═══ Dataset

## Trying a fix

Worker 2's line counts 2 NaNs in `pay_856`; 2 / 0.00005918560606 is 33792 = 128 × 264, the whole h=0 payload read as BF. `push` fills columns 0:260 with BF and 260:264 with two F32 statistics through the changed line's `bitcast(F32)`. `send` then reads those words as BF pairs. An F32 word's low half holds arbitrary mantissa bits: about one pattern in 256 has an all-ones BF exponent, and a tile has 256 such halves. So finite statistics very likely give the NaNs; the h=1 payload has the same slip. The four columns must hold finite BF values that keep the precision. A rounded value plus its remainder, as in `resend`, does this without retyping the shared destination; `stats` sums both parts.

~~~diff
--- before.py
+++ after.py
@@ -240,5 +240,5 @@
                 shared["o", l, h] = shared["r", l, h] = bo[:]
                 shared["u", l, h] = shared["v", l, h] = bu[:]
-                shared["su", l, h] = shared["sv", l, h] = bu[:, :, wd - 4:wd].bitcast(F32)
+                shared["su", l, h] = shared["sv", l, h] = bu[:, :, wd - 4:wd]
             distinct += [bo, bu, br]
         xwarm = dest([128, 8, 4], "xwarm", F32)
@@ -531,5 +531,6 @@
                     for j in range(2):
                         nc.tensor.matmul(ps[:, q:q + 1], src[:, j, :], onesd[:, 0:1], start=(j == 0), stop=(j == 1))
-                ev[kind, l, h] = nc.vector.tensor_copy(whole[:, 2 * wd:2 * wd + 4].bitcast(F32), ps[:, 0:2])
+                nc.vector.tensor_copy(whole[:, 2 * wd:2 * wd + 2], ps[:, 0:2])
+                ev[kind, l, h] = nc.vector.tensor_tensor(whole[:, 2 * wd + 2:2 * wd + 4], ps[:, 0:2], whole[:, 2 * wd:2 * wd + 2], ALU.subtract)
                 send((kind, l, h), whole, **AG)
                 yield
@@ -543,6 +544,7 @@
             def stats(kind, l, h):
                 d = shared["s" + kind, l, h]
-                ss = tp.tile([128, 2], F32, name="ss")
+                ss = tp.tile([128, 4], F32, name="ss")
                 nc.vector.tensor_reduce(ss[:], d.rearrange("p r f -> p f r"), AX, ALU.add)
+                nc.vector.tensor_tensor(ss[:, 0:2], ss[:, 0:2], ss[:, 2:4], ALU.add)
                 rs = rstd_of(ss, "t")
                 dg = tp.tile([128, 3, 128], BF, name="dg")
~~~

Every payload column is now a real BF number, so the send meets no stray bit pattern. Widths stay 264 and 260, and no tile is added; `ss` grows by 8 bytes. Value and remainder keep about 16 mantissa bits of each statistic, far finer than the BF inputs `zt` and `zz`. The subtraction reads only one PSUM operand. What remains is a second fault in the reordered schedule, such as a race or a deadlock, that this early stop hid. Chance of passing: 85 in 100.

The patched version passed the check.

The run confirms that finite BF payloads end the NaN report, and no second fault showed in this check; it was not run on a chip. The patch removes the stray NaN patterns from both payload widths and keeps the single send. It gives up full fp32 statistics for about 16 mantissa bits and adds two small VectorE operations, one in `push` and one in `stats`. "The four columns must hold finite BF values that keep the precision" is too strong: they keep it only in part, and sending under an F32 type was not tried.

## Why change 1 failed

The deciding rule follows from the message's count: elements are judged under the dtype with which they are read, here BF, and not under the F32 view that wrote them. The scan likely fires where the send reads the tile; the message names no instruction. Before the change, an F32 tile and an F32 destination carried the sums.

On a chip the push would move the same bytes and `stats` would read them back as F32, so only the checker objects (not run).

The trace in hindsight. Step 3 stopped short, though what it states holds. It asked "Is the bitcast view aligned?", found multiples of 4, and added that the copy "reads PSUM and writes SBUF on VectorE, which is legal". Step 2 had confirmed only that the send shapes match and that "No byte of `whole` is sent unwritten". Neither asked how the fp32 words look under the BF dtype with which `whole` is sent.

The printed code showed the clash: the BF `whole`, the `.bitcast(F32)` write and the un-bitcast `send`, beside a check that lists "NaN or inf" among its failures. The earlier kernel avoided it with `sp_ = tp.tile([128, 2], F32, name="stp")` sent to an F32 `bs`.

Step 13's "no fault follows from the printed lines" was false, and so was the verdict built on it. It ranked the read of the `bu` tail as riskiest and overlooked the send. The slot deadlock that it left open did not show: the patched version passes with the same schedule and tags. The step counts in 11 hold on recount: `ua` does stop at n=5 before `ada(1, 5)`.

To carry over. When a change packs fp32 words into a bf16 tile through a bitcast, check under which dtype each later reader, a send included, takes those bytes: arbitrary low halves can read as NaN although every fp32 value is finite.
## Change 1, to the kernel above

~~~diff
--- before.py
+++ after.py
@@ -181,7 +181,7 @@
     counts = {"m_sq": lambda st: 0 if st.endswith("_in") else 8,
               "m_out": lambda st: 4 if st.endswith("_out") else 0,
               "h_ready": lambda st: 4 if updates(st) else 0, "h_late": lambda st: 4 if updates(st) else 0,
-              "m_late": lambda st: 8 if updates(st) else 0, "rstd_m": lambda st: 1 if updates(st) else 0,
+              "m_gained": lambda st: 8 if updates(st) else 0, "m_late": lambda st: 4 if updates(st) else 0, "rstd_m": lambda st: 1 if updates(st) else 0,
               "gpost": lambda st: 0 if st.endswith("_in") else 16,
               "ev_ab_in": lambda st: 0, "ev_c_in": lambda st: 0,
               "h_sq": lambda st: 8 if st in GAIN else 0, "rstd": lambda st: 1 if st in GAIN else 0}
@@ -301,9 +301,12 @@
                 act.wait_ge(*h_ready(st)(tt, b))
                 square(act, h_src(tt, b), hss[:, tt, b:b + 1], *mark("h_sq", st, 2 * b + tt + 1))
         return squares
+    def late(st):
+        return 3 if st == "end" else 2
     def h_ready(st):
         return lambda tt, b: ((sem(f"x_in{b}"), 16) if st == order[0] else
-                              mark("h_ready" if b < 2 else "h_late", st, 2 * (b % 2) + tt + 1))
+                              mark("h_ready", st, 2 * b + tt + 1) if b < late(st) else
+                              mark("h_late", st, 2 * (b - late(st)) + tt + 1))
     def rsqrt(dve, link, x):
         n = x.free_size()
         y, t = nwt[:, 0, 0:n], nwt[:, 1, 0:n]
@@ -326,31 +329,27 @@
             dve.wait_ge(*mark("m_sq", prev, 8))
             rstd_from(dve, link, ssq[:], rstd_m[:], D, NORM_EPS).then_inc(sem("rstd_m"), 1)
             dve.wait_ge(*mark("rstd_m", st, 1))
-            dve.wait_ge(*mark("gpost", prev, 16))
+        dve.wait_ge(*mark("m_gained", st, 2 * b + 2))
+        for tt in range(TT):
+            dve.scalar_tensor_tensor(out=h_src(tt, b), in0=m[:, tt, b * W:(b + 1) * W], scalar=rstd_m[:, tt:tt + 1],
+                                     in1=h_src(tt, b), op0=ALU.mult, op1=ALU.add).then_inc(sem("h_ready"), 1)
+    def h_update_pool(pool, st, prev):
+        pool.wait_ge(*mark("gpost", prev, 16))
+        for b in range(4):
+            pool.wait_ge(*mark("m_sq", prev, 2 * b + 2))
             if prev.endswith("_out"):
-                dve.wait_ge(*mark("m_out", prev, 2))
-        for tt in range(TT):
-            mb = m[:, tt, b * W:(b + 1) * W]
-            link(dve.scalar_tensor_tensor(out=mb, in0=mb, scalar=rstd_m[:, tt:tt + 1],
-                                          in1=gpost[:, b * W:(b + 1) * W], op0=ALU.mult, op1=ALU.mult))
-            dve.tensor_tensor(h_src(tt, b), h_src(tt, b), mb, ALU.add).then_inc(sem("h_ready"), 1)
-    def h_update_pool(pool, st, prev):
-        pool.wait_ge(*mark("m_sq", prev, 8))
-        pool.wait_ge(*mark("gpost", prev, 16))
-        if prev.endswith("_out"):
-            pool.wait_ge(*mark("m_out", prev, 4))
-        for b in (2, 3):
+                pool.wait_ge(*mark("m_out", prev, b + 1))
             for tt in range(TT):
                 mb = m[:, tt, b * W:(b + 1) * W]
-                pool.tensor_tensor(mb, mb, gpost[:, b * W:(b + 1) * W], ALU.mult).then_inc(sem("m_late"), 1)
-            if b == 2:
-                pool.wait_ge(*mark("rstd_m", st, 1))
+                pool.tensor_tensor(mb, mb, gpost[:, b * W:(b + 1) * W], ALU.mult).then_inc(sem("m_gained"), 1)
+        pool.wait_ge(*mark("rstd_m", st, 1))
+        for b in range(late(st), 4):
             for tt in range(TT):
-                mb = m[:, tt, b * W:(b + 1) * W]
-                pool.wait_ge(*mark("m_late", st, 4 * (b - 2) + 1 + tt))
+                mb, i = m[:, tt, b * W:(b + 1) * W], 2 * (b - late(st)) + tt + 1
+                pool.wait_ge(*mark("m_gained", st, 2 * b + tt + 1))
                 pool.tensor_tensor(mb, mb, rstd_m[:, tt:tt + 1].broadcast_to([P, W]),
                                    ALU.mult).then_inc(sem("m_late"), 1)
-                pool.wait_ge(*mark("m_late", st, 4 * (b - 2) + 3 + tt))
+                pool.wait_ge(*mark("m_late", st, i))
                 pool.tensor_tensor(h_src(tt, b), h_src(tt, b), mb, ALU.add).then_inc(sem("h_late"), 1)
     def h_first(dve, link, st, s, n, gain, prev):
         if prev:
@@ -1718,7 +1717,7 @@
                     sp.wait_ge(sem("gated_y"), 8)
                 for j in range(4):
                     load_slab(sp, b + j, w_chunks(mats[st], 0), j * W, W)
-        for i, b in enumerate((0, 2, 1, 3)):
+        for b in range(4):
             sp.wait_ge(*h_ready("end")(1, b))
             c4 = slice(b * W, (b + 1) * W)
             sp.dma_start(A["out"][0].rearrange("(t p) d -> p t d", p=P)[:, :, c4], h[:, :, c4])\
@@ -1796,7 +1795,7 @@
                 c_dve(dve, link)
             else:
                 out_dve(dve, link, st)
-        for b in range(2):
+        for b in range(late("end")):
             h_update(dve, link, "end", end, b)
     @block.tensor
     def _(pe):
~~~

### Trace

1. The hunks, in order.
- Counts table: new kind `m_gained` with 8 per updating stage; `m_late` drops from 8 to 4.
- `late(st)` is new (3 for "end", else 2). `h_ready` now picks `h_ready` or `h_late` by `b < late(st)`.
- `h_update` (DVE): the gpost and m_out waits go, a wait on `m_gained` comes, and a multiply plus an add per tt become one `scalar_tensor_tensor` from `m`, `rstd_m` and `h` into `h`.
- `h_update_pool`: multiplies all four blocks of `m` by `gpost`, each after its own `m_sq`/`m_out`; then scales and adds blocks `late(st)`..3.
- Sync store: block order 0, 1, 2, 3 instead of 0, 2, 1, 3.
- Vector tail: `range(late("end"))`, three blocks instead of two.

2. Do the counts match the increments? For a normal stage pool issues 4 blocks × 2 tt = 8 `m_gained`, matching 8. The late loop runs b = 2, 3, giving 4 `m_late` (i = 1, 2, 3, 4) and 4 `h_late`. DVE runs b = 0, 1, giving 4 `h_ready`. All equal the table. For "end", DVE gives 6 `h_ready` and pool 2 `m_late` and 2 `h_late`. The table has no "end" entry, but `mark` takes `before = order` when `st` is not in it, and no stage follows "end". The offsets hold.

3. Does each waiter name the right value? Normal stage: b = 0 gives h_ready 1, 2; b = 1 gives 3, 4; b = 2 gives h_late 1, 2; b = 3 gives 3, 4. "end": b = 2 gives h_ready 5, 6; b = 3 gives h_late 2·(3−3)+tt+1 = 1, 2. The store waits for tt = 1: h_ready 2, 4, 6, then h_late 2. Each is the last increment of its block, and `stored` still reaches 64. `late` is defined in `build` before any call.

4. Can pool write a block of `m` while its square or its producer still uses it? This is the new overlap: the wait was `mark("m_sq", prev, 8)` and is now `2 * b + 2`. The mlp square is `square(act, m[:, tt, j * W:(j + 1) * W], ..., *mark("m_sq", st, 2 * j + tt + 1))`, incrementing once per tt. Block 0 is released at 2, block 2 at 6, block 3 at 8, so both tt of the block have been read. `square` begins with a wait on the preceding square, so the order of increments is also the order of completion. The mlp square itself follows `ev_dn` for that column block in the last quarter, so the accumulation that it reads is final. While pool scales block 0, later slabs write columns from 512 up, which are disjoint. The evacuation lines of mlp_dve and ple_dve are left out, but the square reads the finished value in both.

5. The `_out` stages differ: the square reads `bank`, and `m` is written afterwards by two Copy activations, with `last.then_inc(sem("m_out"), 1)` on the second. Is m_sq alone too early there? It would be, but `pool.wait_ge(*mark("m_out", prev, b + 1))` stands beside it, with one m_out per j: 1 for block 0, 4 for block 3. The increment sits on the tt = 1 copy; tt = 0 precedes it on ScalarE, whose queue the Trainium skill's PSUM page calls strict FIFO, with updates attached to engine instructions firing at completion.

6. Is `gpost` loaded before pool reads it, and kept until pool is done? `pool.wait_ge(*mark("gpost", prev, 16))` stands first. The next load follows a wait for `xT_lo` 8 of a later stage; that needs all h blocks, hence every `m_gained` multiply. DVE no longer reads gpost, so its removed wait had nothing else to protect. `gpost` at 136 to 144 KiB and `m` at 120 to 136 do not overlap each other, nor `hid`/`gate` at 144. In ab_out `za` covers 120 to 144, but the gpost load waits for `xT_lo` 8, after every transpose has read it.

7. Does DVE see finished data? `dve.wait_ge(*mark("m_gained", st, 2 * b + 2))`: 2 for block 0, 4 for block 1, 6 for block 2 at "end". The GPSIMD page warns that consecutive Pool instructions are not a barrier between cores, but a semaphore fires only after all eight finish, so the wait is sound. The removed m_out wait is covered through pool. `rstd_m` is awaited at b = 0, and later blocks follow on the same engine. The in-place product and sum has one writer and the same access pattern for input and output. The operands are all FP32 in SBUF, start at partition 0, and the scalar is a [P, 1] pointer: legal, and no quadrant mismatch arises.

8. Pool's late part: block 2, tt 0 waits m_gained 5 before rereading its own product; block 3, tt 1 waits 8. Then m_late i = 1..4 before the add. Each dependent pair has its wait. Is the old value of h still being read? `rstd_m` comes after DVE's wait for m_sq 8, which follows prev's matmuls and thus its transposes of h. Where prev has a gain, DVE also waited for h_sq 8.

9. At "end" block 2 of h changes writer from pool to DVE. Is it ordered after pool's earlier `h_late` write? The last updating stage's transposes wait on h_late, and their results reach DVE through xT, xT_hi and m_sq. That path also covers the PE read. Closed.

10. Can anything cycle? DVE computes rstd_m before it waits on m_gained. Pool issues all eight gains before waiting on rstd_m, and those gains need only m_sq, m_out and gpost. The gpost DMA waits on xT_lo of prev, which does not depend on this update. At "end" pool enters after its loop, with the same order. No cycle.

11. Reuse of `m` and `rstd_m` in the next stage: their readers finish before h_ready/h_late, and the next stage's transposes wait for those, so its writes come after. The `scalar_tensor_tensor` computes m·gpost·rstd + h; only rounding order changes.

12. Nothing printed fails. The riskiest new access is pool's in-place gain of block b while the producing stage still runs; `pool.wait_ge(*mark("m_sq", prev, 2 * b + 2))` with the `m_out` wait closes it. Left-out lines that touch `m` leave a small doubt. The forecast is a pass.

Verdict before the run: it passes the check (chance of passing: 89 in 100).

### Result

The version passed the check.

══════

Exercise aim =
Match on "next": copy every line in the records that has it.

Answer space =
6. Is `gpost` loaded before pool reads it, and kept until pool is done? `pool.wait_ge(*mark("gpost", prev, 16))` stands first. The next load follows a wait for `xT_lo` 8 of a later stage; that needs all h blocks, hence every `m_gained` multiply. DVE no longer reads gpost, so its removed wait had nothing else to protect. `gpost` at 136 to 144 KiB and `m` at 120 to 136 do not overlap each other, nor `hid`/`gate` at 144. In ab_out `za` covers 120 to 144, but the gpost load waits for `xT_lo` 8, after every transpose has read it.
11. Reuse of `m` and `rstd_m` in the next stage: their readers finish before h_ready/h_late, and the next stage's transposes wait for those, so its writes come after. The `scalar_tensor_tensor` computes m·gpost·rstd + h; only rounding order changes.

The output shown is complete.